Problem to work on> Transcribe only what runs from the line including "weighted_x(0, 1)" through the last line of the entries, exactly as it appears.

(Source data)
══════════

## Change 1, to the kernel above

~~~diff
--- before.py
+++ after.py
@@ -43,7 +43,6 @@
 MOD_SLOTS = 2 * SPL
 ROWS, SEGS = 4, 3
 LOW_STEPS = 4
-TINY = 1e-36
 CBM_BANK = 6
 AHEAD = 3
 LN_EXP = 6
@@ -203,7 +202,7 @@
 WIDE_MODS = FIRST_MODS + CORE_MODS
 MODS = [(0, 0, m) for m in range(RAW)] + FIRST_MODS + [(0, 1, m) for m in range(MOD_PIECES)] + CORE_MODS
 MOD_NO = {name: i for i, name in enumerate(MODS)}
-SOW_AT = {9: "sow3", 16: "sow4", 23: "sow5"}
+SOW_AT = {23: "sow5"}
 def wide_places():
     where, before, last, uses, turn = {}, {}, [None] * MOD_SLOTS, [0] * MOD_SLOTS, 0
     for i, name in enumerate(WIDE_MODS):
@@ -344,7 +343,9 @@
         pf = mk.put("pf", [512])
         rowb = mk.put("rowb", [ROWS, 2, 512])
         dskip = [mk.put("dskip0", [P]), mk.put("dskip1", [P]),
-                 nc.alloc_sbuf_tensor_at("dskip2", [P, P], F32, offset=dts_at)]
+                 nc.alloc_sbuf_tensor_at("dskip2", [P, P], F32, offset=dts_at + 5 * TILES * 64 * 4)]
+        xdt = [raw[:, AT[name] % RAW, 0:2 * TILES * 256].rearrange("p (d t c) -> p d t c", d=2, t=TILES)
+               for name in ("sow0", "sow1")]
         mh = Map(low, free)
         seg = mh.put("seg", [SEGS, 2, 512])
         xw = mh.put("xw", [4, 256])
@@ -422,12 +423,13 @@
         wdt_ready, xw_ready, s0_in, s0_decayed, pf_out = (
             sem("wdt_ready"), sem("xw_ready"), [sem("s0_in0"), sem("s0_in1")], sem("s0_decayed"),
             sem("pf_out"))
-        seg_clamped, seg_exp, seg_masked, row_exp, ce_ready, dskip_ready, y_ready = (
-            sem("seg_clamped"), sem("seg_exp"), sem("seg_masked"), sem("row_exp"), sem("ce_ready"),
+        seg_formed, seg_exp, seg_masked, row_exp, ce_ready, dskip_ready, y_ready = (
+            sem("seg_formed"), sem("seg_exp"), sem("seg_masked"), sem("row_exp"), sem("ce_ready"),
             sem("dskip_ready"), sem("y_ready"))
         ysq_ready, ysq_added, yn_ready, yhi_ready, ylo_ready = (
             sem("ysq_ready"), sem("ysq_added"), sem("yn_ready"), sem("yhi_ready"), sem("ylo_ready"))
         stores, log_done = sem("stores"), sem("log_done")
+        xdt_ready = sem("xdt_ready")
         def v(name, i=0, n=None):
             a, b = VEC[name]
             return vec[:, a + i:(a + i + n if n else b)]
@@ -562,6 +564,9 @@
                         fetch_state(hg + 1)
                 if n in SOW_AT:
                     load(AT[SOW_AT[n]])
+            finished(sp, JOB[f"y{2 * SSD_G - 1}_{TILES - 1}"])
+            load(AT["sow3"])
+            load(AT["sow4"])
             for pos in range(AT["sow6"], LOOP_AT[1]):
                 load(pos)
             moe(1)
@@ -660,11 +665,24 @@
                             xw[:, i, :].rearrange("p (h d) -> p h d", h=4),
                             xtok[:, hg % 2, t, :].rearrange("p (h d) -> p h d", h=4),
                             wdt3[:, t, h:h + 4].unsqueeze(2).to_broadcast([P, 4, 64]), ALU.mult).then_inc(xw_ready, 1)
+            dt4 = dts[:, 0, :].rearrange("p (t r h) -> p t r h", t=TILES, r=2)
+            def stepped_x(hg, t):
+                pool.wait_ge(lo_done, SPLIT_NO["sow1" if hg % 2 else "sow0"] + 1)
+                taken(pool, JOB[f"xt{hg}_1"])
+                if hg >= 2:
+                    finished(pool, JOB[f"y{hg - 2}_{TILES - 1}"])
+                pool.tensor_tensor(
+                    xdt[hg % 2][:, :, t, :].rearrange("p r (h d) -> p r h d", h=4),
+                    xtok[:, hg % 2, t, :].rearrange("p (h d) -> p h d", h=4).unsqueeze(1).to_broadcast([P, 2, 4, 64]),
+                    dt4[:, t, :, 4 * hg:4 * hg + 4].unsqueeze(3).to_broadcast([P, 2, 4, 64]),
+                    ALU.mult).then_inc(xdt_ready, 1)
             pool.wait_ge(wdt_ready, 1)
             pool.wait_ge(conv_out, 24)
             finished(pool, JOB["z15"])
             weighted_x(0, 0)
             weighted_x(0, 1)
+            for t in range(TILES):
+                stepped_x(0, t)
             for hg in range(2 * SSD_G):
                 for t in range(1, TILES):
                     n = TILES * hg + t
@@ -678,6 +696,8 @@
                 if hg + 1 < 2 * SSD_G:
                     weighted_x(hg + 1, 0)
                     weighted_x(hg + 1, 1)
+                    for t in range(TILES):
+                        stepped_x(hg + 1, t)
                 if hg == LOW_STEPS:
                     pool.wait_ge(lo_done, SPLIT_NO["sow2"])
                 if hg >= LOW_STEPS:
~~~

══════════

Result for this task>
             weighted_x(0, 1)
+            for t in range(TILES):
+                stepped_x(0, t)
             for hg in range(2 * SSD_G):
                 for t in range(1, TILES):
                     n = TILES * hg + t
@@ -678,6 +696,8 @@
                 if hg + 1 < 2 * SSD_G:
                     weighted_x(hg + 1, 0)
                     weighted_x(hg + 1, 1)
+                    for t in range(TILES):
+                        stepped_x(hg + 1, t)
                 if hg == LOW_STEPS:
                     pool.wait_ge(lo_done, SPLIT_NO["sow2"])
                 if hg >= LOW_STEPS:
~~~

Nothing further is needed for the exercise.